◆ **What you are asked to do**:
Take every line from the material that has the word "Copy" in it.

◆ **Supplied entries**:

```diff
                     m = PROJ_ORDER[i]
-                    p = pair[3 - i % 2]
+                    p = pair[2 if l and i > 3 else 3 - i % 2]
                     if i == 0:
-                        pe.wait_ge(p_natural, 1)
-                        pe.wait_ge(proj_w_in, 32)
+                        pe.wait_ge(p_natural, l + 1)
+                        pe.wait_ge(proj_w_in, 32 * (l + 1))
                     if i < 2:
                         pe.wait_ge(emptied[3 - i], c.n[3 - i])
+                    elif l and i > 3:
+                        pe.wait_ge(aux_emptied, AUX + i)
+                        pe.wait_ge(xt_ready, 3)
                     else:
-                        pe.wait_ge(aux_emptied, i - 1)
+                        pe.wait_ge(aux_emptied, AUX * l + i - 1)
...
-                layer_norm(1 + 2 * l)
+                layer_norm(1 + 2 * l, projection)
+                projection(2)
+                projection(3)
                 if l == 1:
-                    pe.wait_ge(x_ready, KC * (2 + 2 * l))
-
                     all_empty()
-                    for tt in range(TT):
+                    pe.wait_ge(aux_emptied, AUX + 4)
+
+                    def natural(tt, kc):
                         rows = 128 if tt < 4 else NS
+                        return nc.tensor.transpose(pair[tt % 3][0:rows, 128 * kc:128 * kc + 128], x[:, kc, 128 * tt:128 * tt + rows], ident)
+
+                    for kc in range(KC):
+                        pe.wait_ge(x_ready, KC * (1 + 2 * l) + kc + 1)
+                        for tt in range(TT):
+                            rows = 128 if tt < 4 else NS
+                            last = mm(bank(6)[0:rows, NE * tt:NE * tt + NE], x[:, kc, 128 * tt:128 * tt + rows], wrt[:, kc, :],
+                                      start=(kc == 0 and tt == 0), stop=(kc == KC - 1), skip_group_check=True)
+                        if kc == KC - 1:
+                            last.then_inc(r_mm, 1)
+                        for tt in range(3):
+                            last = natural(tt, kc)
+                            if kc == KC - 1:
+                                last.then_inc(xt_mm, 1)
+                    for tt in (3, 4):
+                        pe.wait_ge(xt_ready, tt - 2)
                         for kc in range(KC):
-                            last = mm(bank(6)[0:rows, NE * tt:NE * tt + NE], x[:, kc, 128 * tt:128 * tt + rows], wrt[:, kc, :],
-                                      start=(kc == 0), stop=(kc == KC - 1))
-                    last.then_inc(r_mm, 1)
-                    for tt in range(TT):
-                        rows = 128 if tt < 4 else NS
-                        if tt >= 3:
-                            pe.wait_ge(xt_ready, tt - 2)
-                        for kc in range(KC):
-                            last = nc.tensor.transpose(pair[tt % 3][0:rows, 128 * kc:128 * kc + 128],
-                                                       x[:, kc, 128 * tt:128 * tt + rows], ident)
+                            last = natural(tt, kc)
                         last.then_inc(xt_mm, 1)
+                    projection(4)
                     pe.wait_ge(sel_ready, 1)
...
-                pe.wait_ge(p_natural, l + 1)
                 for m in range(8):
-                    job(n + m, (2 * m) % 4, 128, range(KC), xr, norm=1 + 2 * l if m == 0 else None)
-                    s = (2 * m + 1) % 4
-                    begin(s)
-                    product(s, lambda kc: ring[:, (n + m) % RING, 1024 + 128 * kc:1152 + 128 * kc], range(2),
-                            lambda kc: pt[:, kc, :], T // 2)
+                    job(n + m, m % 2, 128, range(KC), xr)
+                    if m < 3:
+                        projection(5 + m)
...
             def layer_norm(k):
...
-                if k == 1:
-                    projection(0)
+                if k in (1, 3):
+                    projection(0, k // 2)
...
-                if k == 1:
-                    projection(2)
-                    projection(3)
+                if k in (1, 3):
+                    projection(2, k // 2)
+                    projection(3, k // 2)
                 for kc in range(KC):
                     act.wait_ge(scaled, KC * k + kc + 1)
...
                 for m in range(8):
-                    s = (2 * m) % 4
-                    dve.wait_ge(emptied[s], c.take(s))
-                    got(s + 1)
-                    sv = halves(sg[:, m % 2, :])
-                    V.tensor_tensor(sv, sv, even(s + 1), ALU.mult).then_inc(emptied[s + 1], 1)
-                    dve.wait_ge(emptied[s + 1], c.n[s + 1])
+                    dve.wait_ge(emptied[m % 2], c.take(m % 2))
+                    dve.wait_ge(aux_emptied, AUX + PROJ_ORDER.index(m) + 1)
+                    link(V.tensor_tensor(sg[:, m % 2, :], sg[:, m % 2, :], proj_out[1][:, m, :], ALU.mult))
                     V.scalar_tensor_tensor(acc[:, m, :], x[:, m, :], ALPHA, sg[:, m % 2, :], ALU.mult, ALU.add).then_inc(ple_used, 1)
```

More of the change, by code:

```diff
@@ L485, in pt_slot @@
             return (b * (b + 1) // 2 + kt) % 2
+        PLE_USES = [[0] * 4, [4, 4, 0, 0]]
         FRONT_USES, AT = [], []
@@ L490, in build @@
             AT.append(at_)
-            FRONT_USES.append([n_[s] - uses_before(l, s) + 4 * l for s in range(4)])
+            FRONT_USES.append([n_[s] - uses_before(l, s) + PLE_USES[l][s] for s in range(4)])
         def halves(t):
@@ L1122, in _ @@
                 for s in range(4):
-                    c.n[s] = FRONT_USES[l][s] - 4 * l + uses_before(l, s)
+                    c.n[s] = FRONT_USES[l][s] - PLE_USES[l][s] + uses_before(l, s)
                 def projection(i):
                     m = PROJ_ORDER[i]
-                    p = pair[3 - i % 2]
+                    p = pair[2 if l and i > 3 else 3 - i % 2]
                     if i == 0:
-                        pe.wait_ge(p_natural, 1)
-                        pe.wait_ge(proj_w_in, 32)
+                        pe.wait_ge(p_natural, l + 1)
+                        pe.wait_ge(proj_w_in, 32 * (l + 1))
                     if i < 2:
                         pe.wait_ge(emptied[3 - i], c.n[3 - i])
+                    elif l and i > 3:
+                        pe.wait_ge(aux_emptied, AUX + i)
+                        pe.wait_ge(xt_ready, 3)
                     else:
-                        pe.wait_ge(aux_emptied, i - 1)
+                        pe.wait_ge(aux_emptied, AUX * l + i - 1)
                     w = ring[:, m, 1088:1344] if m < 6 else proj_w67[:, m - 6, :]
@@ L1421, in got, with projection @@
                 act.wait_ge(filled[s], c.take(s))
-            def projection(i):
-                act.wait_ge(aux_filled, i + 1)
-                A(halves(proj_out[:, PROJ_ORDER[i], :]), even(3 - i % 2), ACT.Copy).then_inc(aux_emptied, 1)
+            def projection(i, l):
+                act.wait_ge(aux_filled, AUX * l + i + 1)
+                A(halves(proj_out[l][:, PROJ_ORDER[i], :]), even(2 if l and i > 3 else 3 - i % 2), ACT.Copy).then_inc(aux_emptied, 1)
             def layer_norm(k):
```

◆ **Answer box**:
-                A(halves(proj_out[:, PROJ_ORDER[i], :]), even(3 - i % 2), ACT.Copy).then_inc(aux_emptied, 1)
+                A(halves(proj_out[l][:, PROJ_ORDER[i], :]), even(2 if l and i > 3 else 3 - i % 2), ACT.Copy).then_inc(aux_emptied, 1)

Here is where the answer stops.